REQUIRED WORK: Using the entries below, write out the line with "From that version to this one (the", the line with "dve.tensor_copy(h[:, 0:PT], ph[:])", and every line in between, exactly as each is written.

Collected data
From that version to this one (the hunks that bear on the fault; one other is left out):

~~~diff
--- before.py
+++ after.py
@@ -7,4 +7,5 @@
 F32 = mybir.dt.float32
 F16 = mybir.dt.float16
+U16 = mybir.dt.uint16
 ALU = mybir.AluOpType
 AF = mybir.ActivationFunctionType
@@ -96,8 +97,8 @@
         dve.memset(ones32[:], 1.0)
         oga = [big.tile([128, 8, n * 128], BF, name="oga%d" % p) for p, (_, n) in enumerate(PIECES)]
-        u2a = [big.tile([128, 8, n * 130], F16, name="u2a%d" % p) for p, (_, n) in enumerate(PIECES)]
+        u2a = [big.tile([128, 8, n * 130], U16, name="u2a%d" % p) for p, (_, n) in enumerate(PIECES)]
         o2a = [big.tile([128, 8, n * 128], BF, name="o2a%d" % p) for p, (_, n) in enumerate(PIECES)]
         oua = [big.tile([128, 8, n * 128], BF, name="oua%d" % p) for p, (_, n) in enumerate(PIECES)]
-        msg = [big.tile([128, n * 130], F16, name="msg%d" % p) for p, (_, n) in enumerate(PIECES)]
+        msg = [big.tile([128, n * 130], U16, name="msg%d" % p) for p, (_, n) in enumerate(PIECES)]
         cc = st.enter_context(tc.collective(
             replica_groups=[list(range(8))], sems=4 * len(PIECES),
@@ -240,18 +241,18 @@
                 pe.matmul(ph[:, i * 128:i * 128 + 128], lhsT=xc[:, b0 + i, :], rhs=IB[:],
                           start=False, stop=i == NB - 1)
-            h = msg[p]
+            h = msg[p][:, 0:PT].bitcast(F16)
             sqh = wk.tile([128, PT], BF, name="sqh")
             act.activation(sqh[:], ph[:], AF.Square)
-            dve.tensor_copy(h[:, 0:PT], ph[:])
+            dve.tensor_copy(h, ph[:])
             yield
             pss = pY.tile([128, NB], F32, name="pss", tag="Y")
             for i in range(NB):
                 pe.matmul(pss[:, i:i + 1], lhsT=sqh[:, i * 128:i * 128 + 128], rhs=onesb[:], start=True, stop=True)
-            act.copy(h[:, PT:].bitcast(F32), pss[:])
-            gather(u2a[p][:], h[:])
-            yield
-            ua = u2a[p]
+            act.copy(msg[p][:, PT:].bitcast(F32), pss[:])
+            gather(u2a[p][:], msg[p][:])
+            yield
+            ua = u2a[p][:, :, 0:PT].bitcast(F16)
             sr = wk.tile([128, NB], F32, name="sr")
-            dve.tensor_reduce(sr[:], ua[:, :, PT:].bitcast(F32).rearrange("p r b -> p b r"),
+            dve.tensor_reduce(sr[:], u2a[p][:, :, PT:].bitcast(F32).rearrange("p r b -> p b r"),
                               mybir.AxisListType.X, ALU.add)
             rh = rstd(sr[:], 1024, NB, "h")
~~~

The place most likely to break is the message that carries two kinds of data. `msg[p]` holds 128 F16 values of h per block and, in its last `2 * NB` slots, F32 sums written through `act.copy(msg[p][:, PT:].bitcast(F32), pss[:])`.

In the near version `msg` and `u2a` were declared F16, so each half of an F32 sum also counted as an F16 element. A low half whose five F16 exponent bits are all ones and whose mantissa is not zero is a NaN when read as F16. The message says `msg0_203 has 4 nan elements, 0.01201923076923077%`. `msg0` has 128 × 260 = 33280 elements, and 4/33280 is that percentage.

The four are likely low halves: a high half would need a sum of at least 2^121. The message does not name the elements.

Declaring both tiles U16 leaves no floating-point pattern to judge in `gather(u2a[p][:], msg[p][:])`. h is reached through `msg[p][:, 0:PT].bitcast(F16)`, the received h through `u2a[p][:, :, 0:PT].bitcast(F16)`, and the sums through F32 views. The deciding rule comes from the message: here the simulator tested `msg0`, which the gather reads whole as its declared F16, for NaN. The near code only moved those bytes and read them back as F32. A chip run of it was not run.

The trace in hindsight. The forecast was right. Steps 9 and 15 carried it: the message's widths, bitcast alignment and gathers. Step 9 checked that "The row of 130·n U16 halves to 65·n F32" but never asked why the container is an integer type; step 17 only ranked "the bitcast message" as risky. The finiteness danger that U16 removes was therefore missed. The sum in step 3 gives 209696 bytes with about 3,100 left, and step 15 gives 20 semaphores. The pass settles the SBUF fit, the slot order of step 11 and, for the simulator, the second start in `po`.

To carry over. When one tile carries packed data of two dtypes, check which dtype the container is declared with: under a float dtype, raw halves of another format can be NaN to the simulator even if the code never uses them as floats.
==
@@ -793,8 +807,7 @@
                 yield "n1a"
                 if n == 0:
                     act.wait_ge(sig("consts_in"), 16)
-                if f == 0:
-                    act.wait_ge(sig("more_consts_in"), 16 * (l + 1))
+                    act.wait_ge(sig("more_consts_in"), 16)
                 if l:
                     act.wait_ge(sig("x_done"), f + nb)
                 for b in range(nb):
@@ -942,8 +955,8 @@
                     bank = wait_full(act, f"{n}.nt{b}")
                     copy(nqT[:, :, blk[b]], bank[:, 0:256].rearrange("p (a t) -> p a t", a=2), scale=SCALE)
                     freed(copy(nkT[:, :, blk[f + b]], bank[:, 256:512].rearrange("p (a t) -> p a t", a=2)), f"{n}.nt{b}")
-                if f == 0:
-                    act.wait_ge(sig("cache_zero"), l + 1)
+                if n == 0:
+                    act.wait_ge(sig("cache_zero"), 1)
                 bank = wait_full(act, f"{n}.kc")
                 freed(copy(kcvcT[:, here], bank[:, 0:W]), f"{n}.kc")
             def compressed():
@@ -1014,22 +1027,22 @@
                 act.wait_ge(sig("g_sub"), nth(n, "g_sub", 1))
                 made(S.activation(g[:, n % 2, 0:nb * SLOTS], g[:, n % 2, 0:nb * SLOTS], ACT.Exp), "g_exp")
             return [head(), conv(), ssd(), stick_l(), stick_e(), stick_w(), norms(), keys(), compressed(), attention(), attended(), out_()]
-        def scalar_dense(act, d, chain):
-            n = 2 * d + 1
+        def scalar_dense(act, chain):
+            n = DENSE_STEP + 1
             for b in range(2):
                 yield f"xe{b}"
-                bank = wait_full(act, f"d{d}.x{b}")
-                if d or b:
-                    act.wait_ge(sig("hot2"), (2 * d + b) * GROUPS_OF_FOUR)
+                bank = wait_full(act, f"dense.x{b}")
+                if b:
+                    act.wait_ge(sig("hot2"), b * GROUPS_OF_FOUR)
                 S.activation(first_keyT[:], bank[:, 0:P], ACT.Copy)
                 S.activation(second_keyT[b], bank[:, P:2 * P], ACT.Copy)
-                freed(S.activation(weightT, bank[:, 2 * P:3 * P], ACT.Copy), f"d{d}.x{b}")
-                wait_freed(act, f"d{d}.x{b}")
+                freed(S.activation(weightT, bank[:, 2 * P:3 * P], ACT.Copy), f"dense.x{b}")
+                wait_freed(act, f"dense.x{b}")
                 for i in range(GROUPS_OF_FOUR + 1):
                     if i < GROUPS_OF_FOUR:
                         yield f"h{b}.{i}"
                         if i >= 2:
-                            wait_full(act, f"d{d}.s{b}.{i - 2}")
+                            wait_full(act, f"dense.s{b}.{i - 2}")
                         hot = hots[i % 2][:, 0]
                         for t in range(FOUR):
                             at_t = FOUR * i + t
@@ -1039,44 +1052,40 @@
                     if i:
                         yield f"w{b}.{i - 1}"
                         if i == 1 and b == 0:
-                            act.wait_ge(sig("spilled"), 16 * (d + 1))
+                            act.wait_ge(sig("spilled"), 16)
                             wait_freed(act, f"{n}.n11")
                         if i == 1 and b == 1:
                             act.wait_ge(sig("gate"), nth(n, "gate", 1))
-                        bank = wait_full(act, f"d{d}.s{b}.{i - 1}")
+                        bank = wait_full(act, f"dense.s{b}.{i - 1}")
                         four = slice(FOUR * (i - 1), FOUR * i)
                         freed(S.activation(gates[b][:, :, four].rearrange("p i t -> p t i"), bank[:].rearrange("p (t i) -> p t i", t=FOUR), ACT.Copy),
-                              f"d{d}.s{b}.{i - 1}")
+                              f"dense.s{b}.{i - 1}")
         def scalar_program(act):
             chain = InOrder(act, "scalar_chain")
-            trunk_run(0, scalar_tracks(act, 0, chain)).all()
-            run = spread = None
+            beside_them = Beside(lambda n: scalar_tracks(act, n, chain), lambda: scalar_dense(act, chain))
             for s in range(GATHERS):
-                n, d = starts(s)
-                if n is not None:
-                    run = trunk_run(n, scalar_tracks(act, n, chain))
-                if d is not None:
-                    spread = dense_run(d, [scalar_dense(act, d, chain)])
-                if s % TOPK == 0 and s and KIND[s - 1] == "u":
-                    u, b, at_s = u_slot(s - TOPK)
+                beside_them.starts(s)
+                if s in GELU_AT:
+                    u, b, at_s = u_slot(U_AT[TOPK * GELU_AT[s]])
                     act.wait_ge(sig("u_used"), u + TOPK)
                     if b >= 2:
==
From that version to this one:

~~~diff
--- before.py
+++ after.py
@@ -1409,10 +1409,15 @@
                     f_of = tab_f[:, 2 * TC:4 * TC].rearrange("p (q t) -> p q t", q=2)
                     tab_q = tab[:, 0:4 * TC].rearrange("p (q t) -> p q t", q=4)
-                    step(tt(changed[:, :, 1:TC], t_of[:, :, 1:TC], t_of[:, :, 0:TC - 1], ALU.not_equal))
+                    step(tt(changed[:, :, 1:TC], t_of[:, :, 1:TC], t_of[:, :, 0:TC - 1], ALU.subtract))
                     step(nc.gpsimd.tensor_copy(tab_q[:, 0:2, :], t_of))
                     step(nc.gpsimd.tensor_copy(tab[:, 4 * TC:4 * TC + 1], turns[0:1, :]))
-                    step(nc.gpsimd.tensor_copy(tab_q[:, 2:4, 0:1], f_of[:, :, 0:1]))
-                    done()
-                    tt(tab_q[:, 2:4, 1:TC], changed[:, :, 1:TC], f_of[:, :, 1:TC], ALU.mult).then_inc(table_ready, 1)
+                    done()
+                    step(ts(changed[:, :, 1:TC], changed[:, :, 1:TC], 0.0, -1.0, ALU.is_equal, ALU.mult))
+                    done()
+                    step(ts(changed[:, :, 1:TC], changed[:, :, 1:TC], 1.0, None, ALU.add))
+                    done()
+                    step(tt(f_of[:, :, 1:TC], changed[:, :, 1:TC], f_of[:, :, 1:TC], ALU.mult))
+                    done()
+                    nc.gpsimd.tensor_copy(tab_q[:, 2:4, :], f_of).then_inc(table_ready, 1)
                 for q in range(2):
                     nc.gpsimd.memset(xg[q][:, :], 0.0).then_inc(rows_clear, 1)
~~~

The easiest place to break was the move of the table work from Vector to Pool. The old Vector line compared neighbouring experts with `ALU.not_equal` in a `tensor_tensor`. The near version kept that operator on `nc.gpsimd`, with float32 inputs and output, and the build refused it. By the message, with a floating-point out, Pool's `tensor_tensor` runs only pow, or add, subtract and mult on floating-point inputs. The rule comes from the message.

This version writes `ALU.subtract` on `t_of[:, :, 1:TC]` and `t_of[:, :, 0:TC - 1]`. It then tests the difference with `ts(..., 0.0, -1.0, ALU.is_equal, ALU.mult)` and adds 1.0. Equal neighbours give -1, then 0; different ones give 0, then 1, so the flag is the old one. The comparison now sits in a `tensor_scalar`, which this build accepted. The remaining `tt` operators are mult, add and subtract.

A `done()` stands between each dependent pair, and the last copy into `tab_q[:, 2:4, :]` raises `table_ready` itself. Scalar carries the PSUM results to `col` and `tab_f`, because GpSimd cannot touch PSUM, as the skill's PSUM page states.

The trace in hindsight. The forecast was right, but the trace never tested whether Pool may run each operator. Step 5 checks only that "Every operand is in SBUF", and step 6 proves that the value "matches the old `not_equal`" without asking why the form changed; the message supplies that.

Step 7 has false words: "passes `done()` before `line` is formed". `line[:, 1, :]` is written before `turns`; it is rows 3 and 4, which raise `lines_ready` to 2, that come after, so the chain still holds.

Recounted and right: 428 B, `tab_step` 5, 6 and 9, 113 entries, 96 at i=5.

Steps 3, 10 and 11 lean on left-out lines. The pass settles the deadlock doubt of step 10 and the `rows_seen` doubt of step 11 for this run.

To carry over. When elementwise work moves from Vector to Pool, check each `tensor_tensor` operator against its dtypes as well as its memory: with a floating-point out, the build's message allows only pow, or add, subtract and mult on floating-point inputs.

COMPLETED TASK:
From that version to this one (the hunks that bear on the fault; one other is left out):

~~~diff
--- before.py
+++ after.py
@@ -7,4 +7,5 @@
 F32 = mybir.dt.float32
 F16 = mybir.dt.float16
+U16 = mybir.dt.uint16
 ALU = mybir.AluOpType
 AF = mybir.ActivationFunctionType
@@ -96,8 +97,8 @@
         dve.memset(ones32[:], 1.0)
         oga = [big.tile([128, 8, n * 128], BF, name="oga%d" % p) for p, (_, n) in enumerate(PIECES)]
-        u2a = [big.tile([128, 8, n * 130], F16, name="u2a%d" % p) for p, (_, n) in enumerate(PIECES)]
+        u2a = [big.tile([128, 8, n * 130], U16, name="u2a%d" % p) for p, (_, n) in enumerate(PIECES)]
         o2a = [big.tile([128, 8, n * 128], BF, name="o2a%d" % p) for p, (_, n) in enumerate(PIECES)]
         oua = [big.tile([128, 8, n * 128], BF, name="oua%d" % p) for p, (_, n) in enumerate(PIECES)]
-        msg = [big.tile([128, n * 130], F16, name="msg%d" % p) for p, (_, n) in enumerate(PIECES)]
+        msg = [big.tile([128, n * 130], U16, name="msg%d" % p) for p, (_, n) in enumerate(PIECES)]
         cc = st.enter_context(tc.collective(
             replica_groups=[list(range(8))], sems=4 * len(PIECES),
@@ -240,18 +241,18 @@
                 pe.matmul(ph[:, i * 128:i * 128 + 128], lhsT=xc[:, b0 + i, :], rhs=IB[:],
                           start=False, stop=i == NB - 1)
-            h = msg[p]
+            h = msg[p][:, 0:PT].bitcast(F16)
             sqh = wk.tile([128, PT], BF, name="sqh")
             act.activation(sqh[:], ph[:], AF.Square)
-            dve.tensor_copy(h[:, 0:PT], ph[:])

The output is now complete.